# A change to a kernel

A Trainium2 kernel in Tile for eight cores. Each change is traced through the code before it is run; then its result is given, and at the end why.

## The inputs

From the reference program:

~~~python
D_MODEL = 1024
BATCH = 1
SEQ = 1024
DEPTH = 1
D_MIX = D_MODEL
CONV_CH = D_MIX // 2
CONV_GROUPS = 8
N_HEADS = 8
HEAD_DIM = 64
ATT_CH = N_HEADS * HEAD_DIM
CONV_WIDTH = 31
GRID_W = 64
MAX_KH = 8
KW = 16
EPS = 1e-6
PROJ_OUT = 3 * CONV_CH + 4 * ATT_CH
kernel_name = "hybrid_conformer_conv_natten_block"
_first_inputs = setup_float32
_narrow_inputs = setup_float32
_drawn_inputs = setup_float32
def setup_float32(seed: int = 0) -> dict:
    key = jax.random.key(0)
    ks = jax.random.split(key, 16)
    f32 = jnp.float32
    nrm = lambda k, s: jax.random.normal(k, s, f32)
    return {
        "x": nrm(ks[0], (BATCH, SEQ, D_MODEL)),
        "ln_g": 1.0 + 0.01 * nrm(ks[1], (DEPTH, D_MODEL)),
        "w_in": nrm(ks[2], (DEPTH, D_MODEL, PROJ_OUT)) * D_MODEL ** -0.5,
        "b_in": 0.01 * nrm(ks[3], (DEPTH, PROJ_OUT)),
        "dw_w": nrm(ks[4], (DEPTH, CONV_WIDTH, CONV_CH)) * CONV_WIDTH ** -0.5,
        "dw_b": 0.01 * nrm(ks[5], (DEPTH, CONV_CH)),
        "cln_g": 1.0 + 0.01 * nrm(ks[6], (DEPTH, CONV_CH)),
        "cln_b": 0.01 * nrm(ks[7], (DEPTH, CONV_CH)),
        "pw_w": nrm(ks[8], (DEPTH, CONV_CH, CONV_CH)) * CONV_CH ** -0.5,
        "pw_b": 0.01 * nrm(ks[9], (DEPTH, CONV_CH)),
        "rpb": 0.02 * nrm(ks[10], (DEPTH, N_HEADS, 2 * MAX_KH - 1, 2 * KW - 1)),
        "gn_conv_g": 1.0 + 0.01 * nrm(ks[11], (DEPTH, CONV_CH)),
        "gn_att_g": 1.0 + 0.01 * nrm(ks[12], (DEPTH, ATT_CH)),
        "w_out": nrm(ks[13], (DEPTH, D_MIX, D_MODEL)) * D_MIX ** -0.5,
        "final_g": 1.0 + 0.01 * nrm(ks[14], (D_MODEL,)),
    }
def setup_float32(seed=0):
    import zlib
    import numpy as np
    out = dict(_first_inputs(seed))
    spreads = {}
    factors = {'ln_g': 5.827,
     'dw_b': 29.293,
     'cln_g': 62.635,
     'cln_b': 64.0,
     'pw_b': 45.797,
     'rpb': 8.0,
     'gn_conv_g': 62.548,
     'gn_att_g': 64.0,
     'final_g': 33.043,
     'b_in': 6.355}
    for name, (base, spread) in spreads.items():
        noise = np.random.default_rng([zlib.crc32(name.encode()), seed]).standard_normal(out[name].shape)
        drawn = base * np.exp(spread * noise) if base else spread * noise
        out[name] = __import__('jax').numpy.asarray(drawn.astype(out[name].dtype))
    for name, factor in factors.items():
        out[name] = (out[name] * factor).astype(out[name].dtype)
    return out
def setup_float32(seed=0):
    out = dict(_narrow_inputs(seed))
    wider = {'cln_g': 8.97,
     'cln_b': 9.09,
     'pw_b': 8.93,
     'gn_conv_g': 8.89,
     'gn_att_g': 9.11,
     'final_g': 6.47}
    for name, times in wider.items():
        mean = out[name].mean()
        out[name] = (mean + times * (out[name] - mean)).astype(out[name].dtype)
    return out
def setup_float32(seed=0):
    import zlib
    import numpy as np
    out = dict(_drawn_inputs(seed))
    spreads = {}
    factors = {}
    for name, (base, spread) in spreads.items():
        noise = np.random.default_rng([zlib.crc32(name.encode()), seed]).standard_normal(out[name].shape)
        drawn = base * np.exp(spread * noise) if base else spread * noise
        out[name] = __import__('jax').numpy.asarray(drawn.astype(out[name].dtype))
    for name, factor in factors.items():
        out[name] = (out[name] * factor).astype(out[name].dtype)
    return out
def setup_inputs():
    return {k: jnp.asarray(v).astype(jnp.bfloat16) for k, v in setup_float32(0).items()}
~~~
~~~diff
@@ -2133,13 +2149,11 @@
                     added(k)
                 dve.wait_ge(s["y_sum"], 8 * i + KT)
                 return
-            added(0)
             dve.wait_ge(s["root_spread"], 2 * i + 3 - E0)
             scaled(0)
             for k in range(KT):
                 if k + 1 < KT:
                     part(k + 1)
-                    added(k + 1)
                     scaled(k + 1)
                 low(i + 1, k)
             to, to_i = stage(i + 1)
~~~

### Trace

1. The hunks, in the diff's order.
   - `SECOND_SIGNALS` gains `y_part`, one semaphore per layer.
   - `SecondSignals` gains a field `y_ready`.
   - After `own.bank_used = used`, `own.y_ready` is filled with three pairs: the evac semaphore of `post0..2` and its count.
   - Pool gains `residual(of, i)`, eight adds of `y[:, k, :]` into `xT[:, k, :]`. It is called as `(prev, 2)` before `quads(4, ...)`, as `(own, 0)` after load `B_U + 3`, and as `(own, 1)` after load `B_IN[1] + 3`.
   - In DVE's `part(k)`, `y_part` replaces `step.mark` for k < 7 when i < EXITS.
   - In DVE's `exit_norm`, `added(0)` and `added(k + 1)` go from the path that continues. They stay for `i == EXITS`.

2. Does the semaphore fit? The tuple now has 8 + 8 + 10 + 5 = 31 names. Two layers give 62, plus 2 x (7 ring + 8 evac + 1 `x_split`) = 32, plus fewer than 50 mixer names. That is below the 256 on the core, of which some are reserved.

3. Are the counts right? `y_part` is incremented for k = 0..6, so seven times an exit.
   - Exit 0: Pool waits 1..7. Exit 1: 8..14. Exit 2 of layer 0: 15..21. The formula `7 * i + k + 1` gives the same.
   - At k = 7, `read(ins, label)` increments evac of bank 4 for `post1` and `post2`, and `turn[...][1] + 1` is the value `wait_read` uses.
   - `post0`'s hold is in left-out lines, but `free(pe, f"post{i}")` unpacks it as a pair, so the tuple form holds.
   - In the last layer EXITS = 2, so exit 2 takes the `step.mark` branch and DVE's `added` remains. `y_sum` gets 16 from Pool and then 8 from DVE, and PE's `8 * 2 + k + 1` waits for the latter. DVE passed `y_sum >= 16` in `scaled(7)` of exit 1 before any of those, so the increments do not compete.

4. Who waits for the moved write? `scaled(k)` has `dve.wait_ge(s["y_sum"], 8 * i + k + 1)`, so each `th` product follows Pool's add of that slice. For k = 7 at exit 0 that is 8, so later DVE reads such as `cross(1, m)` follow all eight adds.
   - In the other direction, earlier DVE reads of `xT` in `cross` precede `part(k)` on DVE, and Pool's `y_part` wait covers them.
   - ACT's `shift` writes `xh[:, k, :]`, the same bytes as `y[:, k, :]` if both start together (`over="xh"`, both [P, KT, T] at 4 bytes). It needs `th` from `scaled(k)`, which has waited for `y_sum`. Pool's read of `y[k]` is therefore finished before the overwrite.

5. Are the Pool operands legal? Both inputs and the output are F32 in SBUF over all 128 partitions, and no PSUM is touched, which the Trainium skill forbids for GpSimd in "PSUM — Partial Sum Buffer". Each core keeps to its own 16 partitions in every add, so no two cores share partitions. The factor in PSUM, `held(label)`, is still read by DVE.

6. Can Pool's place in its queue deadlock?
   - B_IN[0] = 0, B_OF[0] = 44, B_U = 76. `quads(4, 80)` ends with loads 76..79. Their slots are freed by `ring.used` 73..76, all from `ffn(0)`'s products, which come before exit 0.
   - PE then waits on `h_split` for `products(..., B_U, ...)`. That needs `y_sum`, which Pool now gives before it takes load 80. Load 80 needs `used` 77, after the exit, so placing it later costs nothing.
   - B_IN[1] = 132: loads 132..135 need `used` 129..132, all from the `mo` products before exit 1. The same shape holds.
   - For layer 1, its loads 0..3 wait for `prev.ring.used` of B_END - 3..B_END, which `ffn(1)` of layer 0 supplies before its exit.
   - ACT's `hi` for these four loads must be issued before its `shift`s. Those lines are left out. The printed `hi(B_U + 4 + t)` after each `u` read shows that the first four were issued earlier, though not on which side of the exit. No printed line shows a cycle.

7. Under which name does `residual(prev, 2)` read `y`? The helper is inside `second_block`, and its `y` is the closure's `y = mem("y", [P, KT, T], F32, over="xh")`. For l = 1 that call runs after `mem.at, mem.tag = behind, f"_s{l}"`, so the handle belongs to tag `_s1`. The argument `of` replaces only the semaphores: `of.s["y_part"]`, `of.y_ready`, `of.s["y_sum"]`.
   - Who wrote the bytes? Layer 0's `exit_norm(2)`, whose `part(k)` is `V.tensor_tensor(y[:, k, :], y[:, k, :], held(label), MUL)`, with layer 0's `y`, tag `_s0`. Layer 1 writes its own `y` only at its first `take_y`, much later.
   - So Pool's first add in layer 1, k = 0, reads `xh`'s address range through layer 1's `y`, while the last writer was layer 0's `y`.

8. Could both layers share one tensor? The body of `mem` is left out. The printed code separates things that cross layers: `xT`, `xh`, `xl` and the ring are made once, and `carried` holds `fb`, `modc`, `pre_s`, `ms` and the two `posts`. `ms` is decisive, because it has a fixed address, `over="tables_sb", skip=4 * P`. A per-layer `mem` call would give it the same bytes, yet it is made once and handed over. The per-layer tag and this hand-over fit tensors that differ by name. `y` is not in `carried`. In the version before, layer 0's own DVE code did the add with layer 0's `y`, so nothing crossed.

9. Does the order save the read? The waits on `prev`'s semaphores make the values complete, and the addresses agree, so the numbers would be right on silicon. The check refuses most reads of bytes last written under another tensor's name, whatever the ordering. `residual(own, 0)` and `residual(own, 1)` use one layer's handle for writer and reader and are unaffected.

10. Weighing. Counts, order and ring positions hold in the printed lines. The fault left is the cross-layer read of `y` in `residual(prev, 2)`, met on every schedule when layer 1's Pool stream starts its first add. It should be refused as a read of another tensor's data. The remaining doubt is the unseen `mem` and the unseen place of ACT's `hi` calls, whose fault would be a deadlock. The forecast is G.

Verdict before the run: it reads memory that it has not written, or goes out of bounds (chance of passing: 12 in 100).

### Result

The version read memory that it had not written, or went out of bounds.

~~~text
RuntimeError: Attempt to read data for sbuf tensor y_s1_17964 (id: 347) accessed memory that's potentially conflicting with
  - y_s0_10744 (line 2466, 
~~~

§ Problem requirements
From the preceding records, count the lines where "takes" occurs and reply with the number only.

§ Result of the exercise
2